[Opening MATERIAL PROVIDED section]

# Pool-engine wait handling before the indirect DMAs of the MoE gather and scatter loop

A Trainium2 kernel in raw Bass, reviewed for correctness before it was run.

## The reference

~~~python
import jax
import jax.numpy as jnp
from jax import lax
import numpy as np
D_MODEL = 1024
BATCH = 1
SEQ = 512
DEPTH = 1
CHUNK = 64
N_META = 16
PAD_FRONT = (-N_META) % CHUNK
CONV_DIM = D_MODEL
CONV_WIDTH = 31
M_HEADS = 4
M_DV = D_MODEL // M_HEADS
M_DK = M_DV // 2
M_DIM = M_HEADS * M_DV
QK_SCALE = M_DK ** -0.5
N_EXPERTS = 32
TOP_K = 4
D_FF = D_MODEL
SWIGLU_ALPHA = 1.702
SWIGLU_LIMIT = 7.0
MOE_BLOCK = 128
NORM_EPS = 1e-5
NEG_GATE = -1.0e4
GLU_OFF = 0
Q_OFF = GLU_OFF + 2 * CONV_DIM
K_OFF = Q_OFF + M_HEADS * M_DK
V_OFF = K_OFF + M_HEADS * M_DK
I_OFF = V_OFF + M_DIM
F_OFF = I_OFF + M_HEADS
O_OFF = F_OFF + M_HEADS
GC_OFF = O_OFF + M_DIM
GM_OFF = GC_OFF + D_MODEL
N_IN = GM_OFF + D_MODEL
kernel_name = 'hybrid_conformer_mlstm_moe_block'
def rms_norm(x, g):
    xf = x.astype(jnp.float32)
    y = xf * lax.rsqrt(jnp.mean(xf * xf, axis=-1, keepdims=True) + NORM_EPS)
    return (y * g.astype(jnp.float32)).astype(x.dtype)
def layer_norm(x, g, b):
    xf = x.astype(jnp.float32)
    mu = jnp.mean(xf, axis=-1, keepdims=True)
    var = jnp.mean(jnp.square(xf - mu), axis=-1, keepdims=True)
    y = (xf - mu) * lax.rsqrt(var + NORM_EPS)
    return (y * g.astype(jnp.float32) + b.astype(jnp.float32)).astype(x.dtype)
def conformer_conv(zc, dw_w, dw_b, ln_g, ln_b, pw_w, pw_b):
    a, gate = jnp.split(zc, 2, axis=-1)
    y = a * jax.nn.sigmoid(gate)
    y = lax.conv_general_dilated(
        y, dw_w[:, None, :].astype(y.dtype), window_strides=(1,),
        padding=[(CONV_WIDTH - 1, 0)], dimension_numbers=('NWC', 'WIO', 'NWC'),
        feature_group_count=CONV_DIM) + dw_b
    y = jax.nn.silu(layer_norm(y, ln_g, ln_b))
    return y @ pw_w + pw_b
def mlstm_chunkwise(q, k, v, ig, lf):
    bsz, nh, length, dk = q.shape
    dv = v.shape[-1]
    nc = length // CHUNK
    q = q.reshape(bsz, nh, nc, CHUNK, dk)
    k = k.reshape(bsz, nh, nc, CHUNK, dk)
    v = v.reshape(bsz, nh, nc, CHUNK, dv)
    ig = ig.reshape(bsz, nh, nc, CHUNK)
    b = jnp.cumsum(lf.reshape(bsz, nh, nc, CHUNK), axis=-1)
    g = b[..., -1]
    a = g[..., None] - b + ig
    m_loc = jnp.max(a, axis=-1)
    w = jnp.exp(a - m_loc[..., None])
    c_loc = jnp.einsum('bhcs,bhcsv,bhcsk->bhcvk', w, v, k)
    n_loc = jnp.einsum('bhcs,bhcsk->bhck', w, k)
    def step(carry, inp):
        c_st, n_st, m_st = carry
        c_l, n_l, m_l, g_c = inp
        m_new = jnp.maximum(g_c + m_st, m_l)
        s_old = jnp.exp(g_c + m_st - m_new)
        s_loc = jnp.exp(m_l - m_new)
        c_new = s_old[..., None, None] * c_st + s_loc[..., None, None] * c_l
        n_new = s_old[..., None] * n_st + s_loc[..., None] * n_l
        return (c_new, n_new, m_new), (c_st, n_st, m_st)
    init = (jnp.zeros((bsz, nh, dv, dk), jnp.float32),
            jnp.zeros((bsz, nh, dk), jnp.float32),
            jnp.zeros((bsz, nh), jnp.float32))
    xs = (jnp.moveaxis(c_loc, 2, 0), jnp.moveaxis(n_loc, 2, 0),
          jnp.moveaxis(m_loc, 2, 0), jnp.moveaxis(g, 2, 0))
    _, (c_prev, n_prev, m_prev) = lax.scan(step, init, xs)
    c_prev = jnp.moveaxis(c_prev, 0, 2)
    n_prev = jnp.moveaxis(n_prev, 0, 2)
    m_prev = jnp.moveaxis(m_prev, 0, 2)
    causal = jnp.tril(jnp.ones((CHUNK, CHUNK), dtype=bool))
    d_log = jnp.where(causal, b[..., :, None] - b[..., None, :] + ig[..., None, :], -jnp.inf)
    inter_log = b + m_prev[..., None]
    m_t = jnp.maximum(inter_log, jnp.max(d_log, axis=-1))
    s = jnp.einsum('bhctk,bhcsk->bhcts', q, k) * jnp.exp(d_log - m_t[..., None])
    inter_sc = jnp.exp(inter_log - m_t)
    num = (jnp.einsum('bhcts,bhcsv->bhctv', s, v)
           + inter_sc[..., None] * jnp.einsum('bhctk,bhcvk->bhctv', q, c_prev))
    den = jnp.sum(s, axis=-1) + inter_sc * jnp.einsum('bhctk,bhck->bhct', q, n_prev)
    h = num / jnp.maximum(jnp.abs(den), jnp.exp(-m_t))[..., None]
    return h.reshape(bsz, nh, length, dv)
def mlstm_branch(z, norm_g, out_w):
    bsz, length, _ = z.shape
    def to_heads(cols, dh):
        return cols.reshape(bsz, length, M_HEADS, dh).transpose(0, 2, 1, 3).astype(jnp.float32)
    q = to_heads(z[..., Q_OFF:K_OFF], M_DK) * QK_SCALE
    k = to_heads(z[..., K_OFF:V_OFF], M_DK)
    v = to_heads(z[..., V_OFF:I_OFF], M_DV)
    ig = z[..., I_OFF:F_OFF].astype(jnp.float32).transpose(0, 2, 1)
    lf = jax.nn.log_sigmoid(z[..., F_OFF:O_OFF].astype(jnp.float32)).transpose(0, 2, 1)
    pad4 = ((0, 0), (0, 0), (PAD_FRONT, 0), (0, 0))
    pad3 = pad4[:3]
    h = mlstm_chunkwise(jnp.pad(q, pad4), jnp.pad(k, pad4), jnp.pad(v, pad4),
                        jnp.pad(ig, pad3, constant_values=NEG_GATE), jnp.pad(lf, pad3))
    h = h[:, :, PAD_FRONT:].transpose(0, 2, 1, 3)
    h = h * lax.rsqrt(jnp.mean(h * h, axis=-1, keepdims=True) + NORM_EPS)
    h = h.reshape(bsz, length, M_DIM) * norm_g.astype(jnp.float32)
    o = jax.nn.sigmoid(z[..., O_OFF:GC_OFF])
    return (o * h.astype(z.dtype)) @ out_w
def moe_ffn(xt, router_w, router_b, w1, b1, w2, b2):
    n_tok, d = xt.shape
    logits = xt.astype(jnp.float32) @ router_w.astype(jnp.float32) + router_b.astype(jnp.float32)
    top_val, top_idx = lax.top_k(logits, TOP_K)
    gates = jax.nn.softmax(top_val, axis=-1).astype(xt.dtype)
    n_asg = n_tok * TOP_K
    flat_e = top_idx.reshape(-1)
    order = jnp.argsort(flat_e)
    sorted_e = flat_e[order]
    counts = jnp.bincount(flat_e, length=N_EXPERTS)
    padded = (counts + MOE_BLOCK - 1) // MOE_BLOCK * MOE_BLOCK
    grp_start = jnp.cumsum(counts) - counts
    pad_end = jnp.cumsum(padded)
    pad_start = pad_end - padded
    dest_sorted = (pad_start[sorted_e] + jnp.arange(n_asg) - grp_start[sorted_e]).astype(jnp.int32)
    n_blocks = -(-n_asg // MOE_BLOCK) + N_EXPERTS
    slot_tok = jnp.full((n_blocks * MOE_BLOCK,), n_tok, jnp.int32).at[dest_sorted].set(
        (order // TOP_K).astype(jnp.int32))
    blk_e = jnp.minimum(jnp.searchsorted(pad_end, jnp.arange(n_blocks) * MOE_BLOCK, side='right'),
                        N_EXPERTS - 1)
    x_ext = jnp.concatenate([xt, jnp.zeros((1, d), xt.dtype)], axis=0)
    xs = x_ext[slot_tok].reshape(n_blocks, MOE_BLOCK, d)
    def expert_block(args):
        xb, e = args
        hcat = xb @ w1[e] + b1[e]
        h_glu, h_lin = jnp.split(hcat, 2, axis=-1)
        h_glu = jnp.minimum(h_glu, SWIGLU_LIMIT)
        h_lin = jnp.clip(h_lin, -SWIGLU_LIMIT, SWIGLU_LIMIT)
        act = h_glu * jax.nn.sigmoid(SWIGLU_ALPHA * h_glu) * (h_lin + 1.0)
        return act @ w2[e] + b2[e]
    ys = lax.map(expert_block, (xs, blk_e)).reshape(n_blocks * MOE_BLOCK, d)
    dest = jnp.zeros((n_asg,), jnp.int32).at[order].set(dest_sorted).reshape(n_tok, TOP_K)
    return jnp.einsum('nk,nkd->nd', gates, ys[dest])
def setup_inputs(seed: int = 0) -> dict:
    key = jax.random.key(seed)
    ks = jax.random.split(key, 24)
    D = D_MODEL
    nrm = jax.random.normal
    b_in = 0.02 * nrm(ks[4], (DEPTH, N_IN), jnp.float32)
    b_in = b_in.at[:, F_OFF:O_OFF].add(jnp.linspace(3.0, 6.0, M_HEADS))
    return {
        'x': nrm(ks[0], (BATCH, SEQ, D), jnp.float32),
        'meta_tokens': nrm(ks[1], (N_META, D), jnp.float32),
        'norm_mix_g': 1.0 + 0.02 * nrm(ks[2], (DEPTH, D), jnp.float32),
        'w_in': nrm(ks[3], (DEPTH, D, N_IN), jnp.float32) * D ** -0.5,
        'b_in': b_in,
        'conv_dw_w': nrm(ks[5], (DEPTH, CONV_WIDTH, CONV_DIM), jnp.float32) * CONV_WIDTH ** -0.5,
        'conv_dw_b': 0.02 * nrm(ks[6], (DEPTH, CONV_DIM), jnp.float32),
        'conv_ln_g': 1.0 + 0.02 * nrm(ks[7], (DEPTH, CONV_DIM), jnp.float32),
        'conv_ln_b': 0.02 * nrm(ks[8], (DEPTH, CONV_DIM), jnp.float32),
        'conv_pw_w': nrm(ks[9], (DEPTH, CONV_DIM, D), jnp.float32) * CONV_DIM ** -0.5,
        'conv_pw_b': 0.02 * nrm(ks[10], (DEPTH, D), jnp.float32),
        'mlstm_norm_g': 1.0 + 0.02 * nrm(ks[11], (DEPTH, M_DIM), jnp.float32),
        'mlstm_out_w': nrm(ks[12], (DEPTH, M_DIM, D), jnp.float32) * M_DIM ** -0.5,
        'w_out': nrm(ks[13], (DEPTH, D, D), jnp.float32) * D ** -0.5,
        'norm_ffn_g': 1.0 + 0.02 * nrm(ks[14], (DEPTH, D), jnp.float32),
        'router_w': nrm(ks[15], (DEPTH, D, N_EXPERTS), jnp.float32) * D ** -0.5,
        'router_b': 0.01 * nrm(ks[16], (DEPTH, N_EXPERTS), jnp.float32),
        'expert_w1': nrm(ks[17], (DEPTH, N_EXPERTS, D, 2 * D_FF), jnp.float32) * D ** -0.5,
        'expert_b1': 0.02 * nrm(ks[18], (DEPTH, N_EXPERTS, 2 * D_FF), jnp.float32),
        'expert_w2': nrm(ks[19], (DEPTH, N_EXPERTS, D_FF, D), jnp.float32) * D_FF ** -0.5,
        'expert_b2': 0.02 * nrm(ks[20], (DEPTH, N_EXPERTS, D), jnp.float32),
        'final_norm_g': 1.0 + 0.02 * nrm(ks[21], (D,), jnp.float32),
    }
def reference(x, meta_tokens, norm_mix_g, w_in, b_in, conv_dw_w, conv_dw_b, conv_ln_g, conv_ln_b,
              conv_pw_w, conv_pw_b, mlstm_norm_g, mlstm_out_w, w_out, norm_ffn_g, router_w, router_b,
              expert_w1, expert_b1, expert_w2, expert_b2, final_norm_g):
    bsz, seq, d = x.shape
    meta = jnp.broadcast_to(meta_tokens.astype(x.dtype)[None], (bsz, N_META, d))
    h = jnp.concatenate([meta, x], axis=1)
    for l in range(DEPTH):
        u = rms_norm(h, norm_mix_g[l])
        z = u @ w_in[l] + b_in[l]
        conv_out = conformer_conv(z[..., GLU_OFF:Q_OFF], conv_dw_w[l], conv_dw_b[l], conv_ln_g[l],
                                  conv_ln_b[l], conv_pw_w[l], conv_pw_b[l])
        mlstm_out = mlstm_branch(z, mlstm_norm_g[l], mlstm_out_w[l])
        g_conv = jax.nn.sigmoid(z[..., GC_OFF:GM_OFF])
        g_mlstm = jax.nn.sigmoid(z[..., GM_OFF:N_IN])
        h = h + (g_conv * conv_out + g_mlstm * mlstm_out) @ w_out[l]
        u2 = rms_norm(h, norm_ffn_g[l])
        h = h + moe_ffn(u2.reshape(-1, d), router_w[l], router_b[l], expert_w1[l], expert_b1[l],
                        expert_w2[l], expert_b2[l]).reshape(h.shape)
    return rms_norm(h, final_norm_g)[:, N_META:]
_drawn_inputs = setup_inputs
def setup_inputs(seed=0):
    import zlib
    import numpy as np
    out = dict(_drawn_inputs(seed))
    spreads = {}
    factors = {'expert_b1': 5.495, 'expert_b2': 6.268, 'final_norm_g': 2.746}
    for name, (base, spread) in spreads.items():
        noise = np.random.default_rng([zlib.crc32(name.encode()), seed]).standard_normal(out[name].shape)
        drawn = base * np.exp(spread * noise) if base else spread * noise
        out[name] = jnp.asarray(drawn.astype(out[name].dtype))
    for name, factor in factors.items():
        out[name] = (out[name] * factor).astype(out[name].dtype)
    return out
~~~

[Closing MATERIAL PROVIDED section]

WHAT TO DO: Look above for the line holding "m_t = jnp.maximum(inter_log, jnp.max(d_log, axis=-1))". Print it and every line after it, exactly, through the line holding "ig = z[..., I_OFF:F_OFF].astype(jnp.float32).transpose(0, 2, 1)".

OUTPUT BELOW:
    m_t = jnp.maximum(inter_log, jnp.max(d_log, axis=-1))
    s = jnp.einsum('bhctk,bhcsk->bhcts', q, k) * jnp.exp(d_log - m_t[..., None])
    inter_sc = jnp.exp(inter_log - m_t)
    num = (jnp.einsum('bhcts,bhcsv->bhctv', s, v)
           + inter_sc[..., None] * jnp.einsum('bhctk,bhcvk->bhctv', q, c_prev))
    den = jnp.sum(s, axis=-1) + inter_sc * jnp.einsum('bhctk,bhck->bhct', q, n_prev)
    h = num / jnp.maximum(jnp.abs(den), jnp.exp(-m_t))[..., None]
    return h.reshape(bsz, nh, length, dv)
def mlstm_branch(z, norm_g, out_w):
    bsz, length, _ = z.shape
    def to_heads(cols, dh):
        return cols.reshape(bsz, length, M_HEADS, dh).transpose(0, 2, 1, 3).astype(jnp.float32)
    q = to_heads(z[..., Q_OFF:K_OFF], M_DK) * QK_SCALE
    k = to_heads(z[..., K_OFF:V_OFF], M_DK)
    v = to_heads(z[..., V_OFF:I_OFF], M_DV)
    ig = z[..., I_OFF:F_OFF].astype(jnp.float32).transpose(0, 2, 1)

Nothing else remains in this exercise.